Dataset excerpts
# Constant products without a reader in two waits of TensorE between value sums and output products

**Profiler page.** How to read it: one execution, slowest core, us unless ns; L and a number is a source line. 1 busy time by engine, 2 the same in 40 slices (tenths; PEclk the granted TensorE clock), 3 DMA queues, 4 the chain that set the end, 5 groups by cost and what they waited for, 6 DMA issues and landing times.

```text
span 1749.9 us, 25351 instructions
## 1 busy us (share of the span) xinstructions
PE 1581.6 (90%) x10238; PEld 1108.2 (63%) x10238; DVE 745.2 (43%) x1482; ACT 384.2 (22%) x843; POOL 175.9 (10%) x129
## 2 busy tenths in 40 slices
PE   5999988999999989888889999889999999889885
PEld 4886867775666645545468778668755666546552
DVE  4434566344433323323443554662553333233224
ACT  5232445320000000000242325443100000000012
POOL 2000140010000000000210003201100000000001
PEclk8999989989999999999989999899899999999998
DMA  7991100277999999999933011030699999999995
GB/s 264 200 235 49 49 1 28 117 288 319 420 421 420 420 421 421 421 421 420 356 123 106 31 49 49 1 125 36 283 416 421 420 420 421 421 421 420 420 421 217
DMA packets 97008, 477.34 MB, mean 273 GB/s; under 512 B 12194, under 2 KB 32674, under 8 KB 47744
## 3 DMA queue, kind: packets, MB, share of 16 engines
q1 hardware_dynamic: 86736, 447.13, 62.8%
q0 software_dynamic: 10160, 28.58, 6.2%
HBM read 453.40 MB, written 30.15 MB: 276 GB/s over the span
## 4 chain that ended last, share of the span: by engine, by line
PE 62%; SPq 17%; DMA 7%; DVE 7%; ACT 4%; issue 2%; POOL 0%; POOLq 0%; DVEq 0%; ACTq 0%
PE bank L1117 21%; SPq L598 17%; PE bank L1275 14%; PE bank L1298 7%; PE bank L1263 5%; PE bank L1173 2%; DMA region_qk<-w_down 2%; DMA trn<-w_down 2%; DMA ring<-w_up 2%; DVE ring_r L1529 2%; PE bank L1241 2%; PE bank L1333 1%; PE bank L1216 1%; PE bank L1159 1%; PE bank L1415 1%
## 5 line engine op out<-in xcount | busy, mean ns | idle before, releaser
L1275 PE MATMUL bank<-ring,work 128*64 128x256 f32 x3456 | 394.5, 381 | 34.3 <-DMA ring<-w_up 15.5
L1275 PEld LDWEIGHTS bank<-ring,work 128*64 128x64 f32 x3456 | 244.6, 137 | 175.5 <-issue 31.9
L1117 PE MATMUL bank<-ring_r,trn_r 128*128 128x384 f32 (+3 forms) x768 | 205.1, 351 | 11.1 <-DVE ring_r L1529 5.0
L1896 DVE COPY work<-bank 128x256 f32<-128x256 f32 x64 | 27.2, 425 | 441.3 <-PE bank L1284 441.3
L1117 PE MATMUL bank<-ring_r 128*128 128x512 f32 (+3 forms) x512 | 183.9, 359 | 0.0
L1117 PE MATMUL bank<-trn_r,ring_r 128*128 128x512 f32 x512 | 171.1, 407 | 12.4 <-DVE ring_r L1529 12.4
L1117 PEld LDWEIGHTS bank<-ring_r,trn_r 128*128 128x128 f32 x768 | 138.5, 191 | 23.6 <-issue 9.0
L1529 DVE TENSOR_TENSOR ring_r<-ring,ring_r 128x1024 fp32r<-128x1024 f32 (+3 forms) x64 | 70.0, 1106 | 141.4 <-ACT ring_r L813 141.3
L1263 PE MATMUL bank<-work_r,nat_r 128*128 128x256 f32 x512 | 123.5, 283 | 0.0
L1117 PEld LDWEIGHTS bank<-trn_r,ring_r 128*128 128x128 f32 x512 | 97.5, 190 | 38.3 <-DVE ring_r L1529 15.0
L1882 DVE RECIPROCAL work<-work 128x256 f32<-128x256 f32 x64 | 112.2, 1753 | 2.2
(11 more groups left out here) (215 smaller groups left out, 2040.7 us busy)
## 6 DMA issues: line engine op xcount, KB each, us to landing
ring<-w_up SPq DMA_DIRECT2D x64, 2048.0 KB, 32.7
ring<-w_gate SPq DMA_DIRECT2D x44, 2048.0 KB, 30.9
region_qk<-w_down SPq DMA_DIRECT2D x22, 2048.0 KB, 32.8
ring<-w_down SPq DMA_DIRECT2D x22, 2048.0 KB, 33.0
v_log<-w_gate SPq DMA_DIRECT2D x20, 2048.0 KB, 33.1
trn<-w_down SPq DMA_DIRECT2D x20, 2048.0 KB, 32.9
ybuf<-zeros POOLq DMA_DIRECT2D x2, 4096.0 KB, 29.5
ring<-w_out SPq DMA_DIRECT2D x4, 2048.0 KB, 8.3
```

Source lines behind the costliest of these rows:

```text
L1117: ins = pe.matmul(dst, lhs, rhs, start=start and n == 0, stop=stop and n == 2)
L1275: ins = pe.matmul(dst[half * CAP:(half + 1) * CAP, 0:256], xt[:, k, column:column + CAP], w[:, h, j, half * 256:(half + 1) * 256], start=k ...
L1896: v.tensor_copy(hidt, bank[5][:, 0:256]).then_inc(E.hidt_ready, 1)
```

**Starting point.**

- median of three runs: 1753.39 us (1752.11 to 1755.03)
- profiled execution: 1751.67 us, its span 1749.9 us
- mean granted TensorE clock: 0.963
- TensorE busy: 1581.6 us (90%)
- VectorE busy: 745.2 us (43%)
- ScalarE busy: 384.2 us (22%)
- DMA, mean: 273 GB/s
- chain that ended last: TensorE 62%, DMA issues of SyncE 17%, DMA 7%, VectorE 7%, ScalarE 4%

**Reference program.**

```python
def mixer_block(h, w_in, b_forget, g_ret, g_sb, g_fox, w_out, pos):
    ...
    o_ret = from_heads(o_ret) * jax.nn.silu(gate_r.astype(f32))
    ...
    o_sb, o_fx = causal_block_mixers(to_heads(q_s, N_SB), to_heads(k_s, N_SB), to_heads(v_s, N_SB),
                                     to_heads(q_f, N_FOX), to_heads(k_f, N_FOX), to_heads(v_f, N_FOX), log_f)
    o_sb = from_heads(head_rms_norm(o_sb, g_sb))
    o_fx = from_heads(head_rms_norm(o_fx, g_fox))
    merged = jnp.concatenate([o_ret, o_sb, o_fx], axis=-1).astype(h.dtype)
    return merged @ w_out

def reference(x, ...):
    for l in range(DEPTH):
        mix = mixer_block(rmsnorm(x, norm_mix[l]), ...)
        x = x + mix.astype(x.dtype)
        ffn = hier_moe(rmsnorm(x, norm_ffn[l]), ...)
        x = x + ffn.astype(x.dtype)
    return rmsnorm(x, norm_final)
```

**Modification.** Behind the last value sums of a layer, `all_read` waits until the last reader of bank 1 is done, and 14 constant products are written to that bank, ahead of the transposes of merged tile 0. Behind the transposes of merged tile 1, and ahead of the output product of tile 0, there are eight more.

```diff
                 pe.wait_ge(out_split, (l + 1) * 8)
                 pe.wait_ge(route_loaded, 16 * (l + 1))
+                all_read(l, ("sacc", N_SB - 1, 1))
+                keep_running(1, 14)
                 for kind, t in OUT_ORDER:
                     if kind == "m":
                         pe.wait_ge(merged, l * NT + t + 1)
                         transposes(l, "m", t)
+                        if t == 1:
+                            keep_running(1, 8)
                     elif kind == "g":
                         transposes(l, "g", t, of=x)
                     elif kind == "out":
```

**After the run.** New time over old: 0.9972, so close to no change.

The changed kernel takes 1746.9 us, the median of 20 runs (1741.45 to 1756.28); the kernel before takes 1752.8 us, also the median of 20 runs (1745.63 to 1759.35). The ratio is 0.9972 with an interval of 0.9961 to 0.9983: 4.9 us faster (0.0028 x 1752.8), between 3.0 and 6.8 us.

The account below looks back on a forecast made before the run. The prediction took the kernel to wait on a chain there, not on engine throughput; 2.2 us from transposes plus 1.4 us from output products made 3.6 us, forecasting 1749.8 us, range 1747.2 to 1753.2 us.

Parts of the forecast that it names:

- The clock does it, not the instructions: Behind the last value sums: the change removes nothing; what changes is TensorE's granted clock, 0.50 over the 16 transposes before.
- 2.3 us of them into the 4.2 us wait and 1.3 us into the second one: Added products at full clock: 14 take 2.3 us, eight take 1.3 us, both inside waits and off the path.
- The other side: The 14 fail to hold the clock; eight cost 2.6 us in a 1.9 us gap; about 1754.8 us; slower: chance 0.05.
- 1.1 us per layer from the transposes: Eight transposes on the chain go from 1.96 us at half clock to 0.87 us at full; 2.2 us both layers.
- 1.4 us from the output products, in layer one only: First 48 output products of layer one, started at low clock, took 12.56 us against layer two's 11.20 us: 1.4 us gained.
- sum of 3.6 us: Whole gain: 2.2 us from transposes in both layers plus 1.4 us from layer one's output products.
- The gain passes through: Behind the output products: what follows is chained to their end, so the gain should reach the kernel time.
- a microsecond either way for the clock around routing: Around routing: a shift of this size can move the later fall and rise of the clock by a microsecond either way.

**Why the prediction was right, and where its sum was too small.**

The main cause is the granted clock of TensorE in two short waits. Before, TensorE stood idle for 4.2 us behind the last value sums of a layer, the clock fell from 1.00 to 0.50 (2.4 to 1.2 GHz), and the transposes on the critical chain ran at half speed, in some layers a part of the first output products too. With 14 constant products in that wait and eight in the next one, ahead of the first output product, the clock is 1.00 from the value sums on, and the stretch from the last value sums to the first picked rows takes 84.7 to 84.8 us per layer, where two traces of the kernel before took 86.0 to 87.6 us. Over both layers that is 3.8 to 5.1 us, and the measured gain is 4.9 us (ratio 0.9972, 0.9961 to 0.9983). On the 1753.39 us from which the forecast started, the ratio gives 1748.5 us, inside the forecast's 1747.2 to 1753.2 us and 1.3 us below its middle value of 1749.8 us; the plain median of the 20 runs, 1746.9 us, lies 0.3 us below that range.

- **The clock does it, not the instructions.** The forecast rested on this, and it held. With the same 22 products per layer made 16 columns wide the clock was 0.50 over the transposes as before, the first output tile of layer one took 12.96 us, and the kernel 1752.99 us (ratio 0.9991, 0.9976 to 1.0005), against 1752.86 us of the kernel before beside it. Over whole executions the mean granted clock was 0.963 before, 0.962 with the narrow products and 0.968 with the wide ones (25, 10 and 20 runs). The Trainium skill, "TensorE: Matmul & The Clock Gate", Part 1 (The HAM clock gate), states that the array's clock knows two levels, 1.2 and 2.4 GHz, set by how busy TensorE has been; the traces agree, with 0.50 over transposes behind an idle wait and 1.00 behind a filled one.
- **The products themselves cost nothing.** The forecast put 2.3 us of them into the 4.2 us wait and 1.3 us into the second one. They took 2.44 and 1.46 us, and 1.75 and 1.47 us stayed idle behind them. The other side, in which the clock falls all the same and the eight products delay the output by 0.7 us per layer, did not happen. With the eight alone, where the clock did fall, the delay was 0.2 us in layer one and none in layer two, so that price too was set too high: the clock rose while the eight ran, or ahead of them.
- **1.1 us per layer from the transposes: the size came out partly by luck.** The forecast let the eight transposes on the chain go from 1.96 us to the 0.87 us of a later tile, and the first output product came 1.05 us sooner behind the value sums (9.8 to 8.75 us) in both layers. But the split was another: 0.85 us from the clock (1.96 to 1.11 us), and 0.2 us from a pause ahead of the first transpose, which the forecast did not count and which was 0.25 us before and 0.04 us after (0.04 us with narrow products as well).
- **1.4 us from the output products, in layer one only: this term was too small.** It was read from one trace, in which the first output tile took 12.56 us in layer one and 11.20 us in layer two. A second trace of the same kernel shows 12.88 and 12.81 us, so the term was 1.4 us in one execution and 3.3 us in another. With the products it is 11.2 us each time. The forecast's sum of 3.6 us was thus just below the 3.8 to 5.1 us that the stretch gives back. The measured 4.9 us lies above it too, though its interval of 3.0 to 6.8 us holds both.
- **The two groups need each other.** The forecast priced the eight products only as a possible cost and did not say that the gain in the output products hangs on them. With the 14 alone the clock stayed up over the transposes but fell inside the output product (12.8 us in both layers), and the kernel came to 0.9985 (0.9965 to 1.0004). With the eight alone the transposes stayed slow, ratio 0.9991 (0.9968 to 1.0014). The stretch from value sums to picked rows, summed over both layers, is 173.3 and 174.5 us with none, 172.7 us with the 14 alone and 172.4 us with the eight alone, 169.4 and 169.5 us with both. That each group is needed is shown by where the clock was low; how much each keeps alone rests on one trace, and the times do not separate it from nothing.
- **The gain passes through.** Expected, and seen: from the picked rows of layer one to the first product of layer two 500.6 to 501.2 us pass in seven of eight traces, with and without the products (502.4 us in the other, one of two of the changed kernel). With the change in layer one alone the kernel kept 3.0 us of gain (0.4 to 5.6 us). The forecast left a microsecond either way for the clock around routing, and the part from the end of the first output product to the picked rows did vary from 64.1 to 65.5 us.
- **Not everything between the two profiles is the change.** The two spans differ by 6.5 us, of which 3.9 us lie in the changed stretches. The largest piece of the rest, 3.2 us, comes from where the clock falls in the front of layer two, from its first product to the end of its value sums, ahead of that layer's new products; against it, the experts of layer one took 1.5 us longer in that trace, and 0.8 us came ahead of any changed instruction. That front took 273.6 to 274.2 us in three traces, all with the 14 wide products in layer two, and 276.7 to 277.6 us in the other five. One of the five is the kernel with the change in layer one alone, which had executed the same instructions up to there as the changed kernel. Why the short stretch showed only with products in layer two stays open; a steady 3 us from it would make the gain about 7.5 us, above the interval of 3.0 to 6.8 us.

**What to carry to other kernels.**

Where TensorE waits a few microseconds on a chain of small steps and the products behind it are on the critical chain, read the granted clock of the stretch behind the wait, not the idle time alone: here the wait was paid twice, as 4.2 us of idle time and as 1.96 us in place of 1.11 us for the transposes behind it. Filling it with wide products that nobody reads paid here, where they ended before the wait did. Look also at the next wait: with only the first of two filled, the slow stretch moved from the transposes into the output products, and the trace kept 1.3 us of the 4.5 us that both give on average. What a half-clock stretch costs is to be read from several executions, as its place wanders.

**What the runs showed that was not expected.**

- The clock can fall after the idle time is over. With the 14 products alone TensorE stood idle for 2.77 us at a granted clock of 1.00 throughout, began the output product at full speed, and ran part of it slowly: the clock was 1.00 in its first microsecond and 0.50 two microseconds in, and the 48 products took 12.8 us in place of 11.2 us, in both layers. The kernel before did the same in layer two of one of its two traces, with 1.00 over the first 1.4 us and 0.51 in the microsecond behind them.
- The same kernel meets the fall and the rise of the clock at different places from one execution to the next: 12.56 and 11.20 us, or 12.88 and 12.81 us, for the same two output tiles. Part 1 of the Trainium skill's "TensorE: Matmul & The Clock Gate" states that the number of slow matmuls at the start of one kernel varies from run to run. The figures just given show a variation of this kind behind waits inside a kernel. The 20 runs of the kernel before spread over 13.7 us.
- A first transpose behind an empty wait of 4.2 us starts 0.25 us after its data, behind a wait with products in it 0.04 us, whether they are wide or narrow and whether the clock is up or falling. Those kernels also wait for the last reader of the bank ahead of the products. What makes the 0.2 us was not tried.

→ **Work task**
All lines of the data that hold "VectorE" need to be copied.

→ **Written solution**
- VectorE busy: 745.2 us (43%)
- chain that ended last: TensorE 62%, DMA issues of SyncE 17%, DMA 7%, VectorE 7%, ScalarE 4%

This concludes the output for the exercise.